(Data records begins)
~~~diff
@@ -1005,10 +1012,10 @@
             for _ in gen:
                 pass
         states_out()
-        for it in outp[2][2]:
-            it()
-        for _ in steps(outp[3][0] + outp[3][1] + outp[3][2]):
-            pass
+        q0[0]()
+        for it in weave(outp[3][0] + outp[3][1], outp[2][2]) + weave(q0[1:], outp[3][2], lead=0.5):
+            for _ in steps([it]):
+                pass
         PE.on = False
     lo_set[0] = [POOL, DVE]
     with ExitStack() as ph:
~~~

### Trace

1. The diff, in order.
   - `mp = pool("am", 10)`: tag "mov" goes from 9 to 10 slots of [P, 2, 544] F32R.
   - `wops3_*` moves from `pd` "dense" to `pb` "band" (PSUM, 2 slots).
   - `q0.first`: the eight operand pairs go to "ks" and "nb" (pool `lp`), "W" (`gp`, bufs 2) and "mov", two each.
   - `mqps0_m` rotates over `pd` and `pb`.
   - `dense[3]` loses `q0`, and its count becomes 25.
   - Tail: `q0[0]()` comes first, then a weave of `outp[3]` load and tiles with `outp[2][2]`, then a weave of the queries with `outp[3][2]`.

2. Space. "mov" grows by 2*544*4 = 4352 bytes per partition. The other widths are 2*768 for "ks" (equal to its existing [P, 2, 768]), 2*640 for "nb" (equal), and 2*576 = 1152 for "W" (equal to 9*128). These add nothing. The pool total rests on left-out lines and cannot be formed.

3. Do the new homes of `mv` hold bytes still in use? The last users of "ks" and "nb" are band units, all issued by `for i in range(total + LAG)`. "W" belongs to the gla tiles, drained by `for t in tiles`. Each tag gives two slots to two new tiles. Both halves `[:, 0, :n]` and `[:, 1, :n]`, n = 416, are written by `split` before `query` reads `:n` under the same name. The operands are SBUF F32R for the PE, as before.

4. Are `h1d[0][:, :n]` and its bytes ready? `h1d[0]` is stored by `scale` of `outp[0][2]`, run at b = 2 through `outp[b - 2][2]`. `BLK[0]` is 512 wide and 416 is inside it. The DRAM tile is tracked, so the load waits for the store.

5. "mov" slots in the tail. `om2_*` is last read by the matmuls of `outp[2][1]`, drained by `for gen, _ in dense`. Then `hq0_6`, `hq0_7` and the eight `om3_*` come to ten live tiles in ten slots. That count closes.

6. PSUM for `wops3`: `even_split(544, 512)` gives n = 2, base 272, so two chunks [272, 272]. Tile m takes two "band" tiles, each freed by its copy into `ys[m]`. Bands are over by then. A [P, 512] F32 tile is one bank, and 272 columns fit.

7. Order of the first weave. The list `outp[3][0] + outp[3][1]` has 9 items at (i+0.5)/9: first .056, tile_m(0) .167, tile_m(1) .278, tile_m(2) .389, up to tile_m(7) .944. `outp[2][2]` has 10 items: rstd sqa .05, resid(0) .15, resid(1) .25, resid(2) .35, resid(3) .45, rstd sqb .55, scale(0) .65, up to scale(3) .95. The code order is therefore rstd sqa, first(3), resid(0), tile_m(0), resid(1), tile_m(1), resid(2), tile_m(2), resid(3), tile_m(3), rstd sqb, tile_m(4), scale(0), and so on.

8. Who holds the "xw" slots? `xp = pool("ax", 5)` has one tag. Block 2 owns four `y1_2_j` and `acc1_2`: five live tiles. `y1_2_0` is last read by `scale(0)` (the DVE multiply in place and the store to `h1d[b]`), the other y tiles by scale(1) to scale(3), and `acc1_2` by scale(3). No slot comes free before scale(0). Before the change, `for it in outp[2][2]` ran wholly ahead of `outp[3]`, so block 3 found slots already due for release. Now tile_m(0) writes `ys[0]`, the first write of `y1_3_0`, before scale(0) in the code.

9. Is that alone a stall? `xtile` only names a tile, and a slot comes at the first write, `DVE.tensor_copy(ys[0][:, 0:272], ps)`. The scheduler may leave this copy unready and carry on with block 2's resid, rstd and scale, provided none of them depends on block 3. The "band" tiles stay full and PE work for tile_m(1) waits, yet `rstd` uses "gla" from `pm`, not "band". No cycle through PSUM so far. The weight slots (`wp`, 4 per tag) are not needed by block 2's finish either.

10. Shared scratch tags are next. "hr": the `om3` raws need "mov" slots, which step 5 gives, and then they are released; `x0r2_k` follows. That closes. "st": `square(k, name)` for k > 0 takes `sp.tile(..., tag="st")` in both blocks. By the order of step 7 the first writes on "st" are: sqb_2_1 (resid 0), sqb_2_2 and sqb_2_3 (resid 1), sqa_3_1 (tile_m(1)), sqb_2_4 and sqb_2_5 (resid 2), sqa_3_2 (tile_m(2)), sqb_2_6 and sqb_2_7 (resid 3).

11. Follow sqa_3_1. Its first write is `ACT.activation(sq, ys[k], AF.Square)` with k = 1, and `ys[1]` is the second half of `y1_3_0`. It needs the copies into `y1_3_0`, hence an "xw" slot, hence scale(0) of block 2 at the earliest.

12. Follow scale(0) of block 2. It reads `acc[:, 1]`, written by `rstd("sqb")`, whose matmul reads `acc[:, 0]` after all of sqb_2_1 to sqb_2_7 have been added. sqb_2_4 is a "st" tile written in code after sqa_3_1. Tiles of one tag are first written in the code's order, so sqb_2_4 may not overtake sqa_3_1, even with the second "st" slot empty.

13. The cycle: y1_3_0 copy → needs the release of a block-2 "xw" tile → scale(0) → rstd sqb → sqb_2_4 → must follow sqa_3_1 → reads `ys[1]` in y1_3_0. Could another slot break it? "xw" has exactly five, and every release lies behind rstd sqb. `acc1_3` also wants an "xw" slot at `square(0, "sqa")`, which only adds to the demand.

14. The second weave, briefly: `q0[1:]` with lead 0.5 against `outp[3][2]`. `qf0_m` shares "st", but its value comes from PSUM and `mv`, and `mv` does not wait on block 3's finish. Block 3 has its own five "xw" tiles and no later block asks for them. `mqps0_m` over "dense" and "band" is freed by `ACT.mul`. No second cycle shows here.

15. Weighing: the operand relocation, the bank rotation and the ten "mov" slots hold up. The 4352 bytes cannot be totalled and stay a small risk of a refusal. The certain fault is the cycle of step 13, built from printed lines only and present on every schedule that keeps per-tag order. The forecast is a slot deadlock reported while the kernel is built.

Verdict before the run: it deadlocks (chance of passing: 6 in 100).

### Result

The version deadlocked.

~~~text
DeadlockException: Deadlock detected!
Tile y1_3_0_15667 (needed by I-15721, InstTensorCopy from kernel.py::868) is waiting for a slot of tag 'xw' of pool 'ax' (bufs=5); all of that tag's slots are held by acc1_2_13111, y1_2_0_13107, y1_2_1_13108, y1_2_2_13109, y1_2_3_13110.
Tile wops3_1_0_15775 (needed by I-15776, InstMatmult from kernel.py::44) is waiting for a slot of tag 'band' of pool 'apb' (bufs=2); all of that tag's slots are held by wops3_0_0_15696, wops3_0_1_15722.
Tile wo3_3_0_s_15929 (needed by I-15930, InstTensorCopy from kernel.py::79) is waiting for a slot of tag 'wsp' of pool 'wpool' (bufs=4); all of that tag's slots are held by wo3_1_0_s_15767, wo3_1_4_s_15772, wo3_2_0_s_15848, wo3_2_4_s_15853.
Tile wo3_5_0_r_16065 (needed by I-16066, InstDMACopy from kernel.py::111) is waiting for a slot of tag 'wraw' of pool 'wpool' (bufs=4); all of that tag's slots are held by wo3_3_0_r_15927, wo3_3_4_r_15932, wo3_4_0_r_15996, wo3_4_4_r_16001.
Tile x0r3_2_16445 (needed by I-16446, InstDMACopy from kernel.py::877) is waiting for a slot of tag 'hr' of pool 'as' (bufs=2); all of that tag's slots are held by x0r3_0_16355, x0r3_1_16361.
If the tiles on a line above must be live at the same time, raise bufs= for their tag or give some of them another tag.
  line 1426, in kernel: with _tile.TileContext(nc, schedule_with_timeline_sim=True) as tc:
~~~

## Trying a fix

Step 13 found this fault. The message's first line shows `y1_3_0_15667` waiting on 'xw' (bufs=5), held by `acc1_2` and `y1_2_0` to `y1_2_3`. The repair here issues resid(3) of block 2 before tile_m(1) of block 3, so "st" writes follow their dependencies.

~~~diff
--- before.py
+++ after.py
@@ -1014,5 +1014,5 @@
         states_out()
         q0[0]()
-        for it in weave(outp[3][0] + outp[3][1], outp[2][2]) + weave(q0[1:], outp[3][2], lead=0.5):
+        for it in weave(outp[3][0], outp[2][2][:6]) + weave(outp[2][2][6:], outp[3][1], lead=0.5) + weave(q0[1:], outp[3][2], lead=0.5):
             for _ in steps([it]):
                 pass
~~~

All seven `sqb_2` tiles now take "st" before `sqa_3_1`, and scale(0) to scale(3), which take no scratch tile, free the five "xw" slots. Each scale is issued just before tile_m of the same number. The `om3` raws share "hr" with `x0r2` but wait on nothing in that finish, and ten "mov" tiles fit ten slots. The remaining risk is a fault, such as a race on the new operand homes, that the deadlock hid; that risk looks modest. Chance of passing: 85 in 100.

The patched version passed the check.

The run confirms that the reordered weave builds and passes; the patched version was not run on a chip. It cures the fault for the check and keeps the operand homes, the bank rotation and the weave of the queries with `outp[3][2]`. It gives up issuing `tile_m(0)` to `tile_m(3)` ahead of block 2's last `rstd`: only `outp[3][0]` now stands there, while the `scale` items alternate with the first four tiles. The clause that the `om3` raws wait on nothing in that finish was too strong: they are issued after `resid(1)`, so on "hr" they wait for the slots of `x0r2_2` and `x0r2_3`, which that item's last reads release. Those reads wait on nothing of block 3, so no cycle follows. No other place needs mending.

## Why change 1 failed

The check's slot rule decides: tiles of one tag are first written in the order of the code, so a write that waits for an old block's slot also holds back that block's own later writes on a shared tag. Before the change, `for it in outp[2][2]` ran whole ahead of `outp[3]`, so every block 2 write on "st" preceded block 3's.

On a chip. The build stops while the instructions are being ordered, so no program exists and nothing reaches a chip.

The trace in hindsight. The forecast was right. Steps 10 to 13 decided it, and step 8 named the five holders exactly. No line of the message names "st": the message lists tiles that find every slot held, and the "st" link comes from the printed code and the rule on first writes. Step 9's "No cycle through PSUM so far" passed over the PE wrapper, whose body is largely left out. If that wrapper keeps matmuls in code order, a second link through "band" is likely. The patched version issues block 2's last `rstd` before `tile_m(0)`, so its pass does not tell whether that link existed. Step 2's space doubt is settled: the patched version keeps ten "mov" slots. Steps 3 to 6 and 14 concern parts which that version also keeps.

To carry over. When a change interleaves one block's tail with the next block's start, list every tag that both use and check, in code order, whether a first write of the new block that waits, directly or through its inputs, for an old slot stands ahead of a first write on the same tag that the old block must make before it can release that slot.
(Data records ends)
Look above for the line with "If the tiles" and the line with "line 1426, in". Write out those two lines and all the lines between them, exactly, and no others.

* Task solution *
If the tiles on a line above must be live at the same time, raise bufs= for their tag or give some of them another tag.
  line 1426, in kernel: with _tile.TileContext(nc, schedule_with_timeline_sim=True) as tc:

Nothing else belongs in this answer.